◆ **HOW TO COMPLETE THIS TASK**:
Copy out every line of the records where the string "packets" occurs.

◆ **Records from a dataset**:

· · · · · · ·

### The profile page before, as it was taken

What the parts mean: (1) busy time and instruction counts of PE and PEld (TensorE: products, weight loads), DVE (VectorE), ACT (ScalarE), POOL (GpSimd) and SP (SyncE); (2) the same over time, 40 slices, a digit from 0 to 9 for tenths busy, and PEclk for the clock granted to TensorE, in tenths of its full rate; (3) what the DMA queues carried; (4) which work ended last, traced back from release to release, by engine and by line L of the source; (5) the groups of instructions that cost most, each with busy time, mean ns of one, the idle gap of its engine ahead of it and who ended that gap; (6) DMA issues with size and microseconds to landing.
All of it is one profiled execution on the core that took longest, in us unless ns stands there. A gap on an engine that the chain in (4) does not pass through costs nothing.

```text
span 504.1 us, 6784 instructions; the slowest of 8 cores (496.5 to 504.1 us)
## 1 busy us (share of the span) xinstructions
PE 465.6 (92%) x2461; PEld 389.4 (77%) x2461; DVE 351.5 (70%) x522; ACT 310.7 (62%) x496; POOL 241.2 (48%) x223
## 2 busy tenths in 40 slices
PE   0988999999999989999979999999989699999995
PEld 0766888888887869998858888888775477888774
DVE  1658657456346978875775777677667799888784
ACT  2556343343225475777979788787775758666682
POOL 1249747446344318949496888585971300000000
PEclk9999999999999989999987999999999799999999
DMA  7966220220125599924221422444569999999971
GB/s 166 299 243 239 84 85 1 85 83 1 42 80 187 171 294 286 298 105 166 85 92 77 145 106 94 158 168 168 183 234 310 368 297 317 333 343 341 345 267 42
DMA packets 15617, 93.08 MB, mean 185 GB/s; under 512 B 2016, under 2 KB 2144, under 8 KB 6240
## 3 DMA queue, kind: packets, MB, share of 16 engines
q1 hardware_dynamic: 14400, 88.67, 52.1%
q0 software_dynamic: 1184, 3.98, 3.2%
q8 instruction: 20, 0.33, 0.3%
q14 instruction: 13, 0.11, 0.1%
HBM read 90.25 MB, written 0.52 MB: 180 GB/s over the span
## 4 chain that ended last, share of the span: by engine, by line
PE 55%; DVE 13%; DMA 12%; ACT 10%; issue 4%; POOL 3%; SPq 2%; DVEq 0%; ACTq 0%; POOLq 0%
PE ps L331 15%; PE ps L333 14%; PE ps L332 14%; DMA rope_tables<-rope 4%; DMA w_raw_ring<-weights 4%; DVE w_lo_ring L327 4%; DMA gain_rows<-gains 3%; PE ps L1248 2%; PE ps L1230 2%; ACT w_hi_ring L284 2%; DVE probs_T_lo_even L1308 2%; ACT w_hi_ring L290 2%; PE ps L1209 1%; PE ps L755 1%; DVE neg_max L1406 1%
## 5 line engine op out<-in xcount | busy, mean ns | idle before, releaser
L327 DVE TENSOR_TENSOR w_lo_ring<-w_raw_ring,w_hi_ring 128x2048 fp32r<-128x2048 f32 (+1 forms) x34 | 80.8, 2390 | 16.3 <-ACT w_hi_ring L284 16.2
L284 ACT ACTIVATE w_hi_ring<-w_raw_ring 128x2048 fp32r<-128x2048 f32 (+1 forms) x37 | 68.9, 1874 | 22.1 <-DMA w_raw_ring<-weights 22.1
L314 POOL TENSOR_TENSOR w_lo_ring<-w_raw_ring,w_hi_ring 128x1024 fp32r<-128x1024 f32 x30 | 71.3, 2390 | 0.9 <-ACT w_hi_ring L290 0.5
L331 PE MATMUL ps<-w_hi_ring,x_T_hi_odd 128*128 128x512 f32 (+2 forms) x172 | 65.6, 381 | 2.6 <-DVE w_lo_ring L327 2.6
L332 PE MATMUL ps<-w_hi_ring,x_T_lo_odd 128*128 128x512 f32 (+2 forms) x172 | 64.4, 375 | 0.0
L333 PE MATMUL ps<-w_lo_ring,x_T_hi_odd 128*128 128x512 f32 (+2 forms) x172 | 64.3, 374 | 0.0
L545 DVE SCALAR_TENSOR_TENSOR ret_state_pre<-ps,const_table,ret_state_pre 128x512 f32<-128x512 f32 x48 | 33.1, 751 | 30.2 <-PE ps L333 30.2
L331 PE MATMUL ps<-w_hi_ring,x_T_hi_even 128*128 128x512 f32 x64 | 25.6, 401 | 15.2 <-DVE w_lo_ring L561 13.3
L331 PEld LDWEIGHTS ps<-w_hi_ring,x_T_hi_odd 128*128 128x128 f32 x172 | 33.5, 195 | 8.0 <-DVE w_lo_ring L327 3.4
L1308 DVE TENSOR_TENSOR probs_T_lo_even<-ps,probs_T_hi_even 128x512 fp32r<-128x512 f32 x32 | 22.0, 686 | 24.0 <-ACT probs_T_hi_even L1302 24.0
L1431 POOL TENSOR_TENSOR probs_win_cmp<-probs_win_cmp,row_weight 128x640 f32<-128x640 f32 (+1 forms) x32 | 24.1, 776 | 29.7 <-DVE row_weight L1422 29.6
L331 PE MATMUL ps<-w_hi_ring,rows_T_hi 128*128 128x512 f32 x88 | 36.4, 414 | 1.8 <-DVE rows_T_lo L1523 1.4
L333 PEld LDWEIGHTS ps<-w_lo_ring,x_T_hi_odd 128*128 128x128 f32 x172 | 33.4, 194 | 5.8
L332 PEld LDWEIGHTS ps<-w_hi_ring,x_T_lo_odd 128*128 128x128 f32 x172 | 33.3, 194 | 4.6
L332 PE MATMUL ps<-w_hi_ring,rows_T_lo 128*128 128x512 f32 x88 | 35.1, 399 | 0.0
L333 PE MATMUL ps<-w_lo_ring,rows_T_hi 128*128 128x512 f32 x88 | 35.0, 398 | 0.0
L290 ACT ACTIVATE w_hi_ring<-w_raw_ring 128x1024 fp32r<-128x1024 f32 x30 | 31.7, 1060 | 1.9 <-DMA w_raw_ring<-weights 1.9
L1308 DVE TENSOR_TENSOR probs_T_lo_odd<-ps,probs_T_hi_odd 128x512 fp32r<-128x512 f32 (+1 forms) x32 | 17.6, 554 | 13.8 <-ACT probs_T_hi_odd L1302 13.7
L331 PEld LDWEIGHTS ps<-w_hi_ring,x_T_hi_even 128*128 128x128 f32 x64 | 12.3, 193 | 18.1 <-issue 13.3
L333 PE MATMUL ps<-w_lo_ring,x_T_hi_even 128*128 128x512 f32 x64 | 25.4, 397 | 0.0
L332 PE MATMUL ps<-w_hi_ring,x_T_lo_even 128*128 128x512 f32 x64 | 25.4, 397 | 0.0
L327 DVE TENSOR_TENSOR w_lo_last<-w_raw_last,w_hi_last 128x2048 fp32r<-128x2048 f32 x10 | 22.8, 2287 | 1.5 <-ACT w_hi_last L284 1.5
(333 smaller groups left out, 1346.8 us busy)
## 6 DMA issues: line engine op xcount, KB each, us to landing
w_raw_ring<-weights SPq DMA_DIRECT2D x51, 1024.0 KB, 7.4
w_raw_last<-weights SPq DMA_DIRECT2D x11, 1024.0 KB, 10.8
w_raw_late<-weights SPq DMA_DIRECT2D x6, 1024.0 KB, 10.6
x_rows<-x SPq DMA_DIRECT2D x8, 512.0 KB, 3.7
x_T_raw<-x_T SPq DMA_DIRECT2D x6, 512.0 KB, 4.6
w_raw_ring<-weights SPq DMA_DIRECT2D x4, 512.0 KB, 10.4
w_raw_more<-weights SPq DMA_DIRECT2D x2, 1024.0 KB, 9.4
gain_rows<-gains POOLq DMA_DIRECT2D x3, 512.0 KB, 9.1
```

· · · · · · ·

◆ **ANSWER AREA**:
DMA packets 15617, 93.08 MB, mean 185 GB/s; under 512 B 2016, under 2 KB 2144, under 8 KB 6240
## 3 DMA queue, kind: packets, MB, share of 16 engines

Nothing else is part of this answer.